Lines with "needed" in the records below: say how many there are, and add nothing.

Saved entries

:::

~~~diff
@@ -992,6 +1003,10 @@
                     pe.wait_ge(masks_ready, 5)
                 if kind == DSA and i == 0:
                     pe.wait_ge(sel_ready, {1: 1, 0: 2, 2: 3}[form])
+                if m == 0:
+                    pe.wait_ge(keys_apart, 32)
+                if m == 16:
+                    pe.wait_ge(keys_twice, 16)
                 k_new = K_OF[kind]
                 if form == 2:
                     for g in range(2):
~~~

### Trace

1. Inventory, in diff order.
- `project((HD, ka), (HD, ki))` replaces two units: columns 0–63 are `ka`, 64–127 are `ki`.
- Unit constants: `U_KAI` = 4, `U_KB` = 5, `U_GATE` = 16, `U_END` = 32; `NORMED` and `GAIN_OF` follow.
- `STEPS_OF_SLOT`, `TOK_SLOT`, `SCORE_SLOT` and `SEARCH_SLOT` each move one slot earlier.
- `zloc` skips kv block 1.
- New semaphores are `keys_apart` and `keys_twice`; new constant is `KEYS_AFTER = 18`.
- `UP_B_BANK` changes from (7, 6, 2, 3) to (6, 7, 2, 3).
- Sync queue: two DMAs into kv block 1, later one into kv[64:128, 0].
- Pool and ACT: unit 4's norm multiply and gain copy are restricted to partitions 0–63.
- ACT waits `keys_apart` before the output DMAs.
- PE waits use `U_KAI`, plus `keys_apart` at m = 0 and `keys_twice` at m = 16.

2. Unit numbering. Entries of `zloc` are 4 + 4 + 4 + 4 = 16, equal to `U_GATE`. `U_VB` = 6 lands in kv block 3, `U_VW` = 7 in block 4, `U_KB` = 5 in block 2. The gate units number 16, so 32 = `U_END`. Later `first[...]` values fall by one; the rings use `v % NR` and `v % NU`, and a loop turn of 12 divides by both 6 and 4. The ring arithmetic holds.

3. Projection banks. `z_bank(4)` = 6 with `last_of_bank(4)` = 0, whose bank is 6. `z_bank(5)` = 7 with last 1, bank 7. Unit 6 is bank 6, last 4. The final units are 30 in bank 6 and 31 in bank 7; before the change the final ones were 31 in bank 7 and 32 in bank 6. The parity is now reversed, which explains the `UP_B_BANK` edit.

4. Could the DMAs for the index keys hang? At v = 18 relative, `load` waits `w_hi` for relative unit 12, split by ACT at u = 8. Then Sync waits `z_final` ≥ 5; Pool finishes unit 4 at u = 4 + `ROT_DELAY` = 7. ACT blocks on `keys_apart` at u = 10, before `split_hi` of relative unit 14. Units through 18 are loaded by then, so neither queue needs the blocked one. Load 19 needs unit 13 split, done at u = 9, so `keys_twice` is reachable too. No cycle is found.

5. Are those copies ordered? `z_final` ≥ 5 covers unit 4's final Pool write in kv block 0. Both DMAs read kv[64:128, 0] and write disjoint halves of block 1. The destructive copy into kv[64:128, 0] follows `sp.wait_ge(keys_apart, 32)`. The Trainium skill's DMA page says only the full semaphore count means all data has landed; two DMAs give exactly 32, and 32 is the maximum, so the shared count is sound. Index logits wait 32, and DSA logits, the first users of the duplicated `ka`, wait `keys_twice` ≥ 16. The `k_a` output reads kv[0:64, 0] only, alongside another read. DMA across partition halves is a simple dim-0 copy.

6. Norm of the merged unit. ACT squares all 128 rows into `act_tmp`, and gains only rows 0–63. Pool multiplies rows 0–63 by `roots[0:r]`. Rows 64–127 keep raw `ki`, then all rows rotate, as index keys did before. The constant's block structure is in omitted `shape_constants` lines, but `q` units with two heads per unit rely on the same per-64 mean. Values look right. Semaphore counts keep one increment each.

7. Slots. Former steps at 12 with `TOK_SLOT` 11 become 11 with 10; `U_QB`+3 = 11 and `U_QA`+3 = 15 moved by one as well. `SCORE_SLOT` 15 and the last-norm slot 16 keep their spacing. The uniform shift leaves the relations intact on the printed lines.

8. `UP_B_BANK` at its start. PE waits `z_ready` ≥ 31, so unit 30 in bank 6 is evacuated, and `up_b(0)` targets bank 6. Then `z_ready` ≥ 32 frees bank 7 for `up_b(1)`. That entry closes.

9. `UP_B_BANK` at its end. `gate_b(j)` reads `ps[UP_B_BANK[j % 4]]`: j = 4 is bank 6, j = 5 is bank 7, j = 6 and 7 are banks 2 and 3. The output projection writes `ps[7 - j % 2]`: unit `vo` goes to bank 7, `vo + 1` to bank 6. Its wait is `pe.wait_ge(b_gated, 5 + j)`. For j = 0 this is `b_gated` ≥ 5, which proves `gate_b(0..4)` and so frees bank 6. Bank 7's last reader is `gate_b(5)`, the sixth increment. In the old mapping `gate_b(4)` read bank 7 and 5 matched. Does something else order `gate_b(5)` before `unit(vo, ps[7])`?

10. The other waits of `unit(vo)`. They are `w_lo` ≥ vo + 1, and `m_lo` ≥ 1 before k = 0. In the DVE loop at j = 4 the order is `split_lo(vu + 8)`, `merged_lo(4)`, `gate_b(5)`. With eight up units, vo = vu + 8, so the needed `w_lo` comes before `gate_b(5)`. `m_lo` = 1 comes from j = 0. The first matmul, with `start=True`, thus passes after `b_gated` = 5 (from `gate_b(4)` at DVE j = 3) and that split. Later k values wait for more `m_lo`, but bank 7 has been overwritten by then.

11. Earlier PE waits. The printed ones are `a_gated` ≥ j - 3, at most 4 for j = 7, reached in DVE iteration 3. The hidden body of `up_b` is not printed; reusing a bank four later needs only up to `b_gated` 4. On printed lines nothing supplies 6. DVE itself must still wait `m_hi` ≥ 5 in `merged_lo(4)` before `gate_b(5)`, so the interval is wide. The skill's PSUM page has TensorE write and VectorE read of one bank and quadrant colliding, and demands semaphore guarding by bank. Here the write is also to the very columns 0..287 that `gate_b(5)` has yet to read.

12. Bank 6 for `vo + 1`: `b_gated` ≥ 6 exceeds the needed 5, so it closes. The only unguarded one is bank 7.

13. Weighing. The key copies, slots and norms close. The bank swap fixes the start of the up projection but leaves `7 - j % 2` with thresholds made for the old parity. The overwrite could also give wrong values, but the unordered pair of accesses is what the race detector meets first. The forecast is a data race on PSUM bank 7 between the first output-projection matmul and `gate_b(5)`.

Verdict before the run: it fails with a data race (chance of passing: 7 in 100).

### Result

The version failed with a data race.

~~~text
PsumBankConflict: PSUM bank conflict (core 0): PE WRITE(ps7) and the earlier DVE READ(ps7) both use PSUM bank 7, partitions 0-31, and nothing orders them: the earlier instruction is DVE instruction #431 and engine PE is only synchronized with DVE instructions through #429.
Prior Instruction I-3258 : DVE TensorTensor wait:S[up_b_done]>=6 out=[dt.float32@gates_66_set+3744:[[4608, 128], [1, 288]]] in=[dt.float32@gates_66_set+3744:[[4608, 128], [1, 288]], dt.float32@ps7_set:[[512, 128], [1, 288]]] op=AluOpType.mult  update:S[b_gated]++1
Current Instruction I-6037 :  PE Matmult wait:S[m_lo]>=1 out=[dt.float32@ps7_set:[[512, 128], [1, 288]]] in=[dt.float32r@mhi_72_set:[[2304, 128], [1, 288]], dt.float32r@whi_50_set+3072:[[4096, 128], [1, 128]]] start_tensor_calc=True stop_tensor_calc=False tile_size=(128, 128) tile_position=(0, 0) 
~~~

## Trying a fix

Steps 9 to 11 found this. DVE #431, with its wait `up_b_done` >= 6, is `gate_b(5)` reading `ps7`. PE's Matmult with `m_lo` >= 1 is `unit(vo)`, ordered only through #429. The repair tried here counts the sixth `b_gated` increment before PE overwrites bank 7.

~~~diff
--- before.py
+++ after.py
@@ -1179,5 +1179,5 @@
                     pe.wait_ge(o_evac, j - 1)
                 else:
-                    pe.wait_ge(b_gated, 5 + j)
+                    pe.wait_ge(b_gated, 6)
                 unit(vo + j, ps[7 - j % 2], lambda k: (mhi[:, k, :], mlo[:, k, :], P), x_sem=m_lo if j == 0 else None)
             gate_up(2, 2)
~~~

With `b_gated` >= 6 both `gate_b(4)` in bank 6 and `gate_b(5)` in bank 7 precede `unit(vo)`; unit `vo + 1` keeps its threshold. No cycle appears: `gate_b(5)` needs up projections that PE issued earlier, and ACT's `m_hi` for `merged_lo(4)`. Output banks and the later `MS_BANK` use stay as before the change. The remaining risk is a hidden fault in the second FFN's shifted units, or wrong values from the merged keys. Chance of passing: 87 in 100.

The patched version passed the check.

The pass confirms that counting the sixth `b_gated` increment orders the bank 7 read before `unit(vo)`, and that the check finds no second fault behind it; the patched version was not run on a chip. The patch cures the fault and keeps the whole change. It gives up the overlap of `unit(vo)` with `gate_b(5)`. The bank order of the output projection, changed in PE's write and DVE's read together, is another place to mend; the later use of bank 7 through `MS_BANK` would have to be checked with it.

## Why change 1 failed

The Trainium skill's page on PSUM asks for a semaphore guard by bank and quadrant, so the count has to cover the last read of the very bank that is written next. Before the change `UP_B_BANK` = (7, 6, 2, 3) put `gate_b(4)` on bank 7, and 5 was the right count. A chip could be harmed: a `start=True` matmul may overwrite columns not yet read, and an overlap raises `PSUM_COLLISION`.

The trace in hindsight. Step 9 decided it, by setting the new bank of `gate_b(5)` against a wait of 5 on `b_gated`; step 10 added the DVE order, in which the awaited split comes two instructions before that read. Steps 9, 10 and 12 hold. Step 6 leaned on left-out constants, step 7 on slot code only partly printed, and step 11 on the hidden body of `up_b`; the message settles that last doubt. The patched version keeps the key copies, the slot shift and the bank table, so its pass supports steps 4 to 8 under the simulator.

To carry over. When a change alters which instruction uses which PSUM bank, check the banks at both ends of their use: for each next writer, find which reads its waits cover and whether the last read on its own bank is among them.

:::

Response to this task: 2